**HOW TO COMPLETE THIS TASK**
Find all lines below containing the string "evacuated" and return them.

**RAW DATA**
------------------------------------------------

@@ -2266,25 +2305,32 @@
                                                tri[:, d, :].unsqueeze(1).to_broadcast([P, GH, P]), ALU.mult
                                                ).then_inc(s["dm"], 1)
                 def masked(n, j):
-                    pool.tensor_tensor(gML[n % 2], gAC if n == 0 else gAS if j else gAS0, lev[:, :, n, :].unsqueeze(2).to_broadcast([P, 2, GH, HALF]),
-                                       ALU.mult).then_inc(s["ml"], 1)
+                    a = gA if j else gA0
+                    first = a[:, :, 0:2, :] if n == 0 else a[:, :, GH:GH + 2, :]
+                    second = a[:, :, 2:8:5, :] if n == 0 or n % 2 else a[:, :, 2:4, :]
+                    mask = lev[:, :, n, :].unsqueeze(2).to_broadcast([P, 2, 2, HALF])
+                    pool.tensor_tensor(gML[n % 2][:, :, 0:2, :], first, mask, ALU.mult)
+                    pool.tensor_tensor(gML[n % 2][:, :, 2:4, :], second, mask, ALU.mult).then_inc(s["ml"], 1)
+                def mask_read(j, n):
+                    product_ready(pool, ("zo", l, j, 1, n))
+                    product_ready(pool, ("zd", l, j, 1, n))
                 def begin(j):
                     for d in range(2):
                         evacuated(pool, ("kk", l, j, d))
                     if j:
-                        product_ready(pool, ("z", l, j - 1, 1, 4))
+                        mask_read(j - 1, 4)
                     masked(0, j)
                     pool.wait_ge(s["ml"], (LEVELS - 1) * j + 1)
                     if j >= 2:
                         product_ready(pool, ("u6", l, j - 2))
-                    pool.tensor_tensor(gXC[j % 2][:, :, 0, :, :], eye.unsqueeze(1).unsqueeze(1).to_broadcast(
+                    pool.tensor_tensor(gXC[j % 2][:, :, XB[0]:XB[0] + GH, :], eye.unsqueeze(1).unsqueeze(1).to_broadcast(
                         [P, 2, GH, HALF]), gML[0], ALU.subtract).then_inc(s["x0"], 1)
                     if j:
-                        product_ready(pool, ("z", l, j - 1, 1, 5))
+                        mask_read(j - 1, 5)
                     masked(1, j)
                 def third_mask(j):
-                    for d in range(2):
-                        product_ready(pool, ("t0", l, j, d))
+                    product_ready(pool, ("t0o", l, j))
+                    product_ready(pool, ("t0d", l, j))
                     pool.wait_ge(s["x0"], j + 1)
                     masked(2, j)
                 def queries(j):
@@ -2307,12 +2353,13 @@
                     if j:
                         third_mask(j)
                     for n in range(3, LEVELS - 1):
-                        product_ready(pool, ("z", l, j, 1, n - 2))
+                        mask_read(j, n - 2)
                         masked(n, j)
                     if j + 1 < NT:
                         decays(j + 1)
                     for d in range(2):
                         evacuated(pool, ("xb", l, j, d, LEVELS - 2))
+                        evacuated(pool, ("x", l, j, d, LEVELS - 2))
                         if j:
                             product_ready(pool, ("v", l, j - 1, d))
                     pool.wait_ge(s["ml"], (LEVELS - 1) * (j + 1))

------------------------------------------------

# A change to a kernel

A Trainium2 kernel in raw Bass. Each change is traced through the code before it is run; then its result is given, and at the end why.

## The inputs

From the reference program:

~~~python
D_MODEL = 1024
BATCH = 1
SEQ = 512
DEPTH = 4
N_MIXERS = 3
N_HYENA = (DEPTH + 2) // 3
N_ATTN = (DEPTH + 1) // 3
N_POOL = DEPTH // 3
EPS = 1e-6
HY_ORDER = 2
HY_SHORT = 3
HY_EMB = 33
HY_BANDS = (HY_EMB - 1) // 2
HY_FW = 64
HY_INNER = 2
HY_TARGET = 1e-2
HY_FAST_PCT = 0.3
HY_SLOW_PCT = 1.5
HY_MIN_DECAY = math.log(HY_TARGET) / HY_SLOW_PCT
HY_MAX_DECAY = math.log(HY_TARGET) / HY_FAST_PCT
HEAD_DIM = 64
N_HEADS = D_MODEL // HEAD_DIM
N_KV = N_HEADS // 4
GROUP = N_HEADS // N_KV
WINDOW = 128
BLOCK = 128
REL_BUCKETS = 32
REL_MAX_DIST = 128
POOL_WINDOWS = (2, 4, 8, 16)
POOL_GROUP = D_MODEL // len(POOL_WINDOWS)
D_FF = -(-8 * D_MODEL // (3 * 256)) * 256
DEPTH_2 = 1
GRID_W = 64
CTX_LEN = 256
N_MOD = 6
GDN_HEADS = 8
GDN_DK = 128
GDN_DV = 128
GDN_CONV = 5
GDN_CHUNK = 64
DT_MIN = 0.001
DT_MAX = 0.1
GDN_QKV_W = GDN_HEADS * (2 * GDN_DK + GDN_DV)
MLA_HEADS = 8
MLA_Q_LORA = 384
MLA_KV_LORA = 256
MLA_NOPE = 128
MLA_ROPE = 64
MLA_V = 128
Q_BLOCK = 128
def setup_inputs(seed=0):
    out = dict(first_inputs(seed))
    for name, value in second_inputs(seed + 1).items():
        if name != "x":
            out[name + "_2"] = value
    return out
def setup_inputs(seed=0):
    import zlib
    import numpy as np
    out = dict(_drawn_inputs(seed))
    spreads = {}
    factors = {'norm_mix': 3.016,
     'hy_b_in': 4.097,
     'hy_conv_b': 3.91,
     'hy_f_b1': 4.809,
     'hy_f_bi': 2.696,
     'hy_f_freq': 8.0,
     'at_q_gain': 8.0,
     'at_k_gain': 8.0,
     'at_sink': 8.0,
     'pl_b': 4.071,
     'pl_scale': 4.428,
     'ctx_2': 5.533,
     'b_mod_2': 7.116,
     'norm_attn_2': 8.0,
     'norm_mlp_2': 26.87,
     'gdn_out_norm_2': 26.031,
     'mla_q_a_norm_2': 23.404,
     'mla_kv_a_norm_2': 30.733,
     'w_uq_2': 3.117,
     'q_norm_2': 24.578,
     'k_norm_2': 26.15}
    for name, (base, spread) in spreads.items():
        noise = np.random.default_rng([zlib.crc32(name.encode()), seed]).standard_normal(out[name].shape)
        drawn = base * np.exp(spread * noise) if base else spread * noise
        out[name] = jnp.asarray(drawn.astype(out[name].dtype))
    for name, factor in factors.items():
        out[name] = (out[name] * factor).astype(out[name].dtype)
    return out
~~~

------------------------------------------------

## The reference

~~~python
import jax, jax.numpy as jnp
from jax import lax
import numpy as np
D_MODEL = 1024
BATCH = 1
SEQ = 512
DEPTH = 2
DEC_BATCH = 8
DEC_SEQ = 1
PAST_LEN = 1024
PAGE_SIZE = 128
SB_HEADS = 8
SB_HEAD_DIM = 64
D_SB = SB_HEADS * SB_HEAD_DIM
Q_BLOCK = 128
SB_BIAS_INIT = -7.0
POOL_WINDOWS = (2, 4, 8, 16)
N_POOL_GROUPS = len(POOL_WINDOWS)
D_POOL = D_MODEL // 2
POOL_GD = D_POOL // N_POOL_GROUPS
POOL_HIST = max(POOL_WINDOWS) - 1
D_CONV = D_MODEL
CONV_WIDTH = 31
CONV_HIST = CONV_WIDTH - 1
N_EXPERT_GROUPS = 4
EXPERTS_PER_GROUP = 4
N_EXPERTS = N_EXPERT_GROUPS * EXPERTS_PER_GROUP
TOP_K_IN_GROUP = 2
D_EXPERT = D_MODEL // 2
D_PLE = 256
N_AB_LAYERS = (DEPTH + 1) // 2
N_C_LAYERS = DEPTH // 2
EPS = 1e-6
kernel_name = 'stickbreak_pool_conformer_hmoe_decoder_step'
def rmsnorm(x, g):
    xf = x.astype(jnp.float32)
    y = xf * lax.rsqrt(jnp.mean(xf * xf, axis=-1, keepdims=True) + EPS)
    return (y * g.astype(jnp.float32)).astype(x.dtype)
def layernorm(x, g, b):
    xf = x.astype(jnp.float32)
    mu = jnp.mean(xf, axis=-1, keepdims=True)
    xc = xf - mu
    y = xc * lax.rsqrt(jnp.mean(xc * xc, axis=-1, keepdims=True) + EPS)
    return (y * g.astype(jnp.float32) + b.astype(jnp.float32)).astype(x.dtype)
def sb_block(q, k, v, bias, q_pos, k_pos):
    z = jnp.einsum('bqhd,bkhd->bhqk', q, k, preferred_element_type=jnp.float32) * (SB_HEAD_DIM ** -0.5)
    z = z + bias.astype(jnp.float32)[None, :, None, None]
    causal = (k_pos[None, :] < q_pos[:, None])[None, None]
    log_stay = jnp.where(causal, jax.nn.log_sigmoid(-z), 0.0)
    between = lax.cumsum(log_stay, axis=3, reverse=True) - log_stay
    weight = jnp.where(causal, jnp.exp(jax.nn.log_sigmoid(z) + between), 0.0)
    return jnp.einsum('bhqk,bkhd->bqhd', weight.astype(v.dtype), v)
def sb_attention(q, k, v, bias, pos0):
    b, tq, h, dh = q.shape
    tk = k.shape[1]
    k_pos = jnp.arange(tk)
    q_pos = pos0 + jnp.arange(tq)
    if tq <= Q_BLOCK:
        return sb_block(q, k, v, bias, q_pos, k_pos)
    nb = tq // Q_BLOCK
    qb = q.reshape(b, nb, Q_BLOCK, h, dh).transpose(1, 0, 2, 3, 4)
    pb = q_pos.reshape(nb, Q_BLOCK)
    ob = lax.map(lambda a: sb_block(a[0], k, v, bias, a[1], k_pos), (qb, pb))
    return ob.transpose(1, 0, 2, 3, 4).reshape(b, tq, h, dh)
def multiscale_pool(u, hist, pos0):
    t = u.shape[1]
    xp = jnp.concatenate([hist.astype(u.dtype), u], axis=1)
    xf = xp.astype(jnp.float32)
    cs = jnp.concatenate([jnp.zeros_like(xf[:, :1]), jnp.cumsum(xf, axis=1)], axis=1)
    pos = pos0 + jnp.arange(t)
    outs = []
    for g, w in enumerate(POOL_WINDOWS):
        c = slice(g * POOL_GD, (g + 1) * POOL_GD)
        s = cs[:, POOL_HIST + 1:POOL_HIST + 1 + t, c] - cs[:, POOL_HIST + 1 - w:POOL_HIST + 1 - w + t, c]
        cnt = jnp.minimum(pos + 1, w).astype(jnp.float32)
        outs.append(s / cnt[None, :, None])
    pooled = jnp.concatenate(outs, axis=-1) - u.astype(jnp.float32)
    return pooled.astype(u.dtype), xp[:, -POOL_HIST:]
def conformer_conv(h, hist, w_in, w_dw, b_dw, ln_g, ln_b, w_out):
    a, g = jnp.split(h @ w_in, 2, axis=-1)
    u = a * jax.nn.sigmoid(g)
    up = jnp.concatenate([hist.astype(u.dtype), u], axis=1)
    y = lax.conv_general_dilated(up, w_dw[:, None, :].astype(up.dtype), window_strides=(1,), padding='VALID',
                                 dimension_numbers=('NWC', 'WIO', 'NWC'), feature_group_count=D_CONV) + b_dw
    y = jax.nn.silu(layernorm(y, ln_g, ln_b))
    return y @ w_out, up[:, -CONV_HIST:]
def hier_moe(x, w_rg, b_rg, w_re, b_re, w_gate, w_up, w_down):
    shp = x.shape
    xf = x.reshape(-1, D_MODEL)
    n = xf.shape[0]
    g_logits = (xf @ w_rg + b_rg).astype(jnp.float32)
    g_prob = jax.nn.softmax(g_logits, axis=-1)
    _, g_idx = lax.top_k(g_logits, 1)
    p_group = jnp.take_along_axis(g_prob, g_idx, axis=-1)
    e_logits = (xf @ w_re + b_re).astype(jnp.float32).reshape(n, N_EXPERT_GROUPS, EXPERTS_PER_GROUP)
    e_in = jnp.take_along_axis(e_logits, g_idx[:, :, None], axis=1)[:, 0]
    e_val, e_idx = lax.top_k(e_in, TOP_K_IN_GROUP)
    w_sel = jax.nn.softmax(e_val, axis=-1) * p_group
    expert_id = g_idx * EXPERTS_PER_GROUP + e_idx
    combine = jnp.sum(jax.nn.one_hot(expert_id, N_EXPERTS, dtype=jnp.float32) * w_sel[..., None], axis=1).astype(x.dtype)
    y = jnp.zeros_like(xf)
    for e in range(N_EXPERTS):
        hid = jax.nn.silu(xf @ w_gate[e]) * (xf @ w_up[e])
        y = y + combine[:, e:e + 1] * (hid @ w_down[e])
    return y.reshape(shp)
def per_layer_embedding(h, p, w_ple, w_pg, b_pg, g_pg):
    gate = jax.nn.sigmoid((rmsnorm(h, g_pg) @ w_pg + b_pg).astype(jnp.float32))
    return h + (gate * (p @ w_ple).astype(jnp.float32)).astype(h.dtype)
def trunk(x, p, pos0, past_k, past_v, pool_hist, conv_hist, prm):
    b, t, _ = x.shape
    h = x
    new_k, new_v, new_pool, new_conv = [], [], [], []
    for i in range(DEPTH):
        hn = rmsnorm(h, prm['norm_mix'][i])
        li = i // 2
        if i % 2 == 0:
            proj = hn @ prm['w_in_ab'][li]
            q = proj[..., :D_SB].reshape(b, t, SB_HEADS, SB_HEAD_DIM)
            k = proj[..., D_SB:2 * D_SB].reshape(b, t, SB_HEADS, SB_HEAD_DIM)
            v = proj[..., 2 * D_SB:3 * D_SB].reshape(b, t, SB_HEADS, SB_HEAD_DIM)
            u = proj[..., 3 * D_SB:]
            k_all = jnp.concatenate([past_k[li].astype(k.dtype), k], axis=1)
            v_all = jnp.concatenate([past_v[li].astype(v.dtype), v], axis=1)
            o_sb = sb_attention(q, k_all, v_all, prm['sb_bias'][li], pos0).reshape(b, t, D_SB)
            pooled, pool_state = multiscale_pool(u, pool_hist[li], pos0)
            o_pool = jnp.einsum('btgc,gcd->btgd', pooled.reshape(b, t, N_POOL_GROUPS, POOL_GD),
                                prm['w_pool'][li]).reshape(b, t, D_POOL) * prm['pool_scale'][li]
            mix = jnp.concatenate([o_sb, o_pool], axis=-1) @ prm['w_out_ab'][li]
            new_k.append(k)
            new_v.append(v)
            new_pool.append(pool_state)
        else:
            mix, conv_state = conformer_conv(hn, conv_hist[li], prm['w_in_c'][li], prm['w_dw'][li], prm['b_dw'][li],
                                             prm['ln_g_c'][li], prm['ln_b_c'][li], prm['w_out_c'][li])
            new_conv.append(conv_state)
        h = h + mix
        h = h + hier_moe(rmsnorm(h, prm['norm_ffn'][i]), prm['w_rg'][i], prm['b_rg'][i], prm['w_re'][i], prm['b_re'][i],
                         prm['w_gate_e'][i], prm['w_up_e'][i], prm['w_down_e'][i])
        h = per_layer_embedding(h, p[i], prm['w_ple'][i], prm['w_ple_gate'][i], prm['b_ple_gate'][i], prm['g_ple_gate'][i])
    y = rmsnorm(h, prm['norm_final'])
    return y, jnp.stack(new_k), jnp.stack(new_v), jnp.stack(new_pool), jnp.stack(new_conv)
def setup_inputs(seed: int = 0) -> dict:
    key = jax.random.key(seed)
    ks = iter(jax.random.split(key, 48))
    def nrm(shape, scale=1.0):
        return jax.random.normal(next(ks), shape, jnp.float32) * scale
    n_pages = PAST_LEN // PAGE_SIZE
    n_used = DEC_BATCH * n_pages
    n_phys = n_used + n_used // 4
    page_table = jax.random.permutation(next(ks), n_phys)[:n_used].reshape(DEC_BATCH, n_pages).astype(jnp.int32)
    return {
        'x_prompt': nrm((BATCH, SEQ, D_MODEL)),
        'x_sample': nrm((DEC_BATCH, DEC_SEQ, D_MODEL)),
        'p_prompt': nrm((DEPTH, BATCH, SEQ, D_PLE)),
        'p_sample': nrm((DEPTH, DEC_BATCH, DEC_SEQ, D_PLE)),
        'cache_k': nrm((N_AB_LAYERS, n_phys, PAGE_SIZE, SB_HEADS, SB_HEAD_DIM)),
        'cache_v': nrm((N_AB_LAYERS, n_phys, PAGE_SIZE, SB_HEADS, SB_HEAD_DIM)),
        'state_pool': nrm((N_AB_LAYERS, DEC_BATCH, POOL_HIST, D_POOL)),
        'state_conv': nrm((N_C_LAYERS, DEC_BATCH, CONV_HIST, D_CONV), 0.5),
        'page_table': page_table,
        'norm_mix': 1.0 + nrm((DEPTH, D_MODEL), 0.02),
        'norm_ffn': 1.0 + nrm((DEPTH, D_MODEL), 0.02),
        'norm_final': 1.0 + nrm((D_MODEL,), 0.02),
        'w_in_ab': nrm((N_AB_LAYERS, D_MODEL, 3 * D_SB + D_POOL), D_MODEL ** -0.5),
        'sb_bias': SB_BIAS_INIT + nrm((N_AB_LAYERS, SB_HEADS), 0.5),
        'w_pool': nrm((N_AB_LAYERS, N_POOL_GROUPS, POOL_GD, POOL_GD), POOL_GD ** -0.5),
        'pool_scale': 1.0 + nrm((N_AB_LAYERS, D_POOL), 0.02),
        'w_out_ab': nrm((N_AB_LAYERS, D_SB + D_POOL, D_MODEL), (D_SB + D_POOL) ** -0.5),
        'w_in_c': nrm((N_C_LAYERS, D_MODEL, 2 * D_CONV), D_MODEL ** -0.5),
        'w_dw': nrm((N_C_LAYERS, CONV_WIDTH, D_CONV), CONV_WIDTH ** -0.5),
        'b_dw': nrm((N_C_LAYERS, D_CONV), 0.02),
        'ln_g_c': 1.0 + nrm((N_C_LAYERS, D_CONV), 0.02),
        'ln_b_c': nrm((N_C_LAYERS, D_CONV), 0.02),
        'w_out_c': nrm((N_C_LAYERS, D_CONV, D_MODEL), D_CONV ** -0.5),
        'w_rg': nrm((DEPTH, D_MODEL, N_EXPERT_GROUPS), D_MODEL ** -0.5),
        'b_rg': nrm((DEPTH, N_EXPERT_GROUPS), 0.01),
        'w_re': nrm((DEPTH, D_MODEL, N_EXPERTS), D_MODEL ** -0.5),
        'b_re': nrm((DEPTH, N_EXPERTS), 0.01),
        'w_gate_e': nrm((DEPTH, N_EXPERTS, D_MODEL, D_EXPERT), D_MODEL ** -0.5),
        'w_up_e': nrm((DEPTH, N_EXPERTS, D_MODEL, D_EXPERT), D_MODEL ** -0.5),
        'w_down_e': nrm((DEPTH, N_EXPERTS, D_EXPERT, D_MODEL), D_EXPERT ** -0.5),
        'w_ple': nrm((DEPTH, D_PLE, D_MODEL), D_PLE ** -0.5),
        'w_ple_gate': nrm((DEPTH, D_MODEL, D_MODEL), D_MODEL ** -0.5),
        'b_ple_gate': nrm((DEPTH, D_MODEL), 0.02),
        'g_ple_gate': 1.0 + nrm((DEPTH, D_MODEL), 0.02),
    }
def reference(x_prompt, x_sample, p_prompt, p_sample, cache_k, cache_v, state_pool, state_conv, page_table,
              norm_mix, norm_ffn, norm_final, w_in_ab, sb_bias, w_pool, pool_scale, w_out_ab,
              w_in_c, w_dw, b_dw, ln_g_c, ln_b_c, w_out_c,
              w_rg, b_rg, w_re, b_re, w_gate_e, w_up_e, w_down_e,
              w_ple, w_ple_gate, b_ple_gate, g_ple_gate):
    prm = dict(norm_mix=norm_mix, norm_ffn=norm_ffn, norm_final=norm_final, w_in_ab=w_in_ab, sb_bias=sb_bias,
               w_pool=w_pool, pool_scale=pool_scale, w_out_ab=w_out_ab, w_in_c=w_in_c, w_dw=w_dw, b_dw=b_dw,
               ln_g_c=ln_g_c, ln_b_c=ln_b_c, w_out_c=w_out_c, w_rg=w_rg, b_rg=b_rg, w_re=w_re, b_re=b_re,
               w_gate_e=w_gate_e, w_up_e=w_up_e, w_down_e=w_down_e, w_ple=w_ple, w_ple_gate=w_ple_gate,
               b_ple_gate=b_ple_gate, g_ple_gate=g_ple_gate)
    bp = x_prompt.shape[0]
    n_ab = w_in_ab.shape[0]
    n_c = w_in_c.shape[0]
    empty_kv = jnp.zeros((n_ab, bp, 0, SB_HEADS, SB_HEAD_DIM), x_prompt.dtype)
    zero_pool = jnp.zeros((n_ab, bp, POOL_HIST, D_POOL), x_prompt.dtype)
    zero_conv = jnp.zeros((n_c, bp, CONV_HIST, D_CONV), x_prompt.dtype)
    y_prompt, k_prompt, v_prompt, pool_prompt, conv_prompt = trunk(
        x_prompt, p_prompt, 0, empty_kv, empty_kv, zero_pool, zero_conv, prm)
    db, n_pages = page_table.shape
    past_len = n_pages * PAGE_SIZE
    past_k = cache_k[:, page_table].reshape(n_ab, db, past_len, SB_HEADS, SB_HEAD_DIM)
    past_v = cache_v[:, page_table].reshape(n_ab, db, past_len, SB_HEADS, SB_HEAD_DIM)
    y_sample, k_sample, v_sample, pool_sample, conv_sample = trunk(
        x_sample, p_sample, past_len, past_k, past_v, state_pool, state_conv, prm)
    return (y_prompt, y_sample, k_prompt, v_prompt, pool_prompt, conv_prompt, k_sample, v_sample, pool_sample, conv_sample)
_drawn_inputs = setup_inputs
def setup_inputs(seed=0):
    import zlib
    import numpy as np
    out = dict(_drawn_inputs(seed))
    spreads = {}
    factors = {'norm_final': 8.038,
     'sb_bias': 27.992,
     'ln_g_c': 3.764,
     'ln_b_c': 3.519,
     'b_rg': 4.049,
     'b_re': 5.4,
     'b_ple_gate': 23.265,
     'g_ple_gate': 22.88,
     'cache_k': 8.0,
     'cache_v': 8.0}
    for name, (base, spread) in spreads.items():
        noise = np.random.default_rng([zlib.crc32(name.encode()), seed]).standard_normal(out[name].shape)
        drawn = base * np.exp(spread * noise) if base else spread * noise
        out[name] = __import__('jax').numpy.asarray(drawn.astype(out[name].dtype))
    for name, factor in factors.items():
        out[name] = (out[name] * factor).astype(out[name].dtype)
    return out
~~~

------------------------------------------------

**ANSWER FOR THIS EXERCISE**
                         evacuated(pool, ("kk", l, j, d))
                         evacuated(pool, ("xb", l, j, d, LEVELS - 2))
+                        evacuated(pool, ("x", l, j, d, LEVELS - 2))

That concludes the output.